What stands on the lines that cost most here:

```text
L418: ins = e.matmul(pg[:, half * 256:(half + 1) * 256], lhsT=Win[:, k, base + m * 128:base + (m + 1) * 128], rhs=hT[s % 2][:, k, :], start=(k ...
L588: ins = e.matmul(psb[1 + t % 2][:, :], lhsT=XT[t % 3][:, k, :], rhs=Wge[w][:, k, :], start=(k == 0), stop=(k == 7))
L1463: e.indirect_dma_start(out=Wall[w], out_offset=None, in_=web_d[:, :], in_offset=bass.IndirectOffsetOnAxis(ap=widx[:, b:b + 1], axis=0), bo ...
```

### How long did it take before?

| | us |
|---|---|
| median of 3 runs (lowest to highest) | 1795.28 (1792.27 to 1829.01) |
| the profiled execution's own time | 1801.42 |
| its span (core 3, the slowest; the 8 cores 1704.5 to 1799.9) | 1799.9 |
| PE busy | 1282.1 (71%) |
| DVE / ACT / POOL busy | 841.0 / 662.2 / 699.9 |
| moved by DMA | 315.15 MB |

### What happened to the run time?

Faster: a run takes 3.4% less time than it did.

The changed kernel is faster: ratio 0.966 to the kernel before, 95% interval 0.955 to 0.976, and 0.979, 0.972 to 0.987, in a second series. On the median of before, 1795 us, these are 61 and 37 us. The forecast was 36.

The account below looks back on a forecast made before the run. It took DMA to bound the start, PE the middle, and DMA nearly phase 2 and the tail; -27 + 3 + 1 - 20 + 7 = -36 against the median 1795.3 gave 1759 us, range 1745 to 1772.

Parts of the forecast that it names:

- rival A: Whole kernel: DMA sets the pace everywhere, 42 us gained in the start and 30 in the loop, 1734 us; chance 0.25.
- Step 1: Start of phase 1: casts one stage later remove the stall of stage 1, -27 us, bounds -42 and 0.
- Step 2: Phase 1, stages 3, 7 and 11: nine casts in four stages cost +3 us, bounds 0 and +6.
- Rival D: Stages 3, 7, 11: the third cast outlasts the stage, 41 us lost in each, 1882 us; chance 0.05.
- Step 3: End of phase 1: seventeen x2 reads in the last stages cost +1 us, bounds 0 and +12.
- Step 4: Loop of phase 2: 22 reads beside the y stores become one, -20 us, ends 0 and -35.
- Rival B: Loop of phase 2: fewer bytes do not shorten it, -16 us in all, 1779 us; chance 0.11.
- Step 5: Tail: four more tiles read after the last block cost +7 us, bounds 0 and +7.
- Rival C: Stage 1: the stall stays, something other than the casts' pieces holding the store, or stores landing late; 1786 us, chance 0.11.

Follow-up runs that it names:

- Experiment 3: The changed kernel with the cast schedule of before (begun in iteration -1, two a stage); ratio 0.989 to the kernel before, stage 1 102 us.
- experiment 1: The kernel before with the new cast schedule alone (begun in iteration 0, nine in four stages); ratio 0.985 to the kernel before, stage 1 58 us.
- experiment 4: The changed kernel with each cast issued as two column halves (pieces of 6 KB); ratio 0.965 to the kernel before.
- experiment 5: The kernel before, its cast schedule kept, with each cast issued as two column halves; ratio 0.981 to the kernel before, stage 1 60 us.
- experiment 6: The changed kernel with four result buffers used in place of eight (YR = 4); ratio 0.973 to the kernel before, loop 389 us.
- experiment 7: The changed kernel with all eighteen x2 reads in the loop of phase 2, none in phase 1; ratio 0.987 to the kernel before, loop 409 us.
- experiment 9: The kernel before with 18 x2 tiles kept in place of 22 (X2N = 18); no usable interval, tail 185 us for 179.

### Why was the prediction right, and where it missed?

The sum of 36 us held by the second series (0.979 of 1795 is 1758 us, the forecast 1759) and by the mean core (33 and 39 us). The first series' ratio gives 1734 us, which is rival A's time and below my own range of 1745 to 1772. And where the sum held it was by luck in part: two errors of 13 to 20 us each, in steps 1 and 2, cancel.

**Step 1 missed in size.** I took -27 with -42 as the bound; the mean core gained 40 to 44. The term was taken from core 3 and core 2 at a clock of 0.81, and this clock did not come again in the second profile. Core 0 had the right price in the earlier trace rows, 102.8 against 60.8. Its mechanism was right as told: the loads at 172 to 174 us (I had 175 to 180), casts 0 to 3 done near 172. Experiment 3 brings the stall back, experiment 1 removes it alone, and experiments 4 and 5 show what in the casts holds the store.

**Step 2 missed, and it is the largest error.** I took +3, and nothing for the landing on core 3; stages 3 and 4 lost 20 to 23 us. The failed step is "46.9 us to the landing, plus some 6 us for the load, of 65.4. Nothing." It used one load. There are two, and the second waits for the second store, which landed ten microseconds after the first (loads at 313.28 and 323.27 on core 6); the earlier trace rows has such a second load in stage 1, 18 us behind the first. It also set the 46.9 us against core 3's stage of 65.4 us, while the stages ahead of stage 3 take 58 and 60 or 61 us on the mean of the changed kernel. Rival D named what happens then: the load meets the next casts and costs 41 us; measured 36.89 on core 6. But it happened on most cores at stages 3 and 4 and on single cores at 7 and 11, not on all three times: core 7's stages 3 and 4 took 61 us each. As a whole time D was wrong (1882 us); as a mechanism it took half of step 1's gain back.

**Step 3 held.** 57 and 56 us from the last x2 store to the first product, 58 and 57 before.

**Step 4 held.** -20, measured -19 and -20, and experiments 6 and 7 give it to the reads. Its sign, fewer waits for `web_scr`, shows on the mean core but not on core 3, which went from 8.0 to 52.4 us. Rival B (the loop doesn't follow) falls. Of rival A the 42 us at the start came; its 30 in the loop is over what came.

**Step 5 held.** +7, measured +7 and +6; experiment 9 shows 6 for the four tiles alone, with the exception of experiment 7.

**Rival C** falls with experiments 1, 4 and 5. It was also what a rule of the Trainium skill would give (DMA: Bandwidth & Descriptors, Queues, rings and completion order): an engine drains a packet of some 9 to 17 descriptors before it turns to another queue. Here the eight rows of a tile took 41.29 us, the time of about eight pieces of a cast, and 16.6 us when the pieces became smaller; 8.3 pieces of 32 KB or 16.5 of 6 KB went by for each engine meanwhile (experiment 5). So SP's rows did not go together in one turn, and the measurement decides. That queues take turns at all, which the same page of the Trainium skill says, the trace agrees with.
■ ■ ■ ■ ■ ■ ■
The expected result is a copy of each line in the records where "lhsT" appears.

L418: ins = e.matmul(pg[:, half * 256:(half + 1) * 256], lhsT=Win[:, k, base + m * 128:base + (m + 1) * 128], rhs=hT[s % 2][:, k, :], start=(k ...
L588: ins = e.matmul(psb[1 + t % 2][:, :], lhsT=XT[t % 3][:, k, :], rhs=Wge[w][:, k, :], start=(k == 0), stop=(k == 7))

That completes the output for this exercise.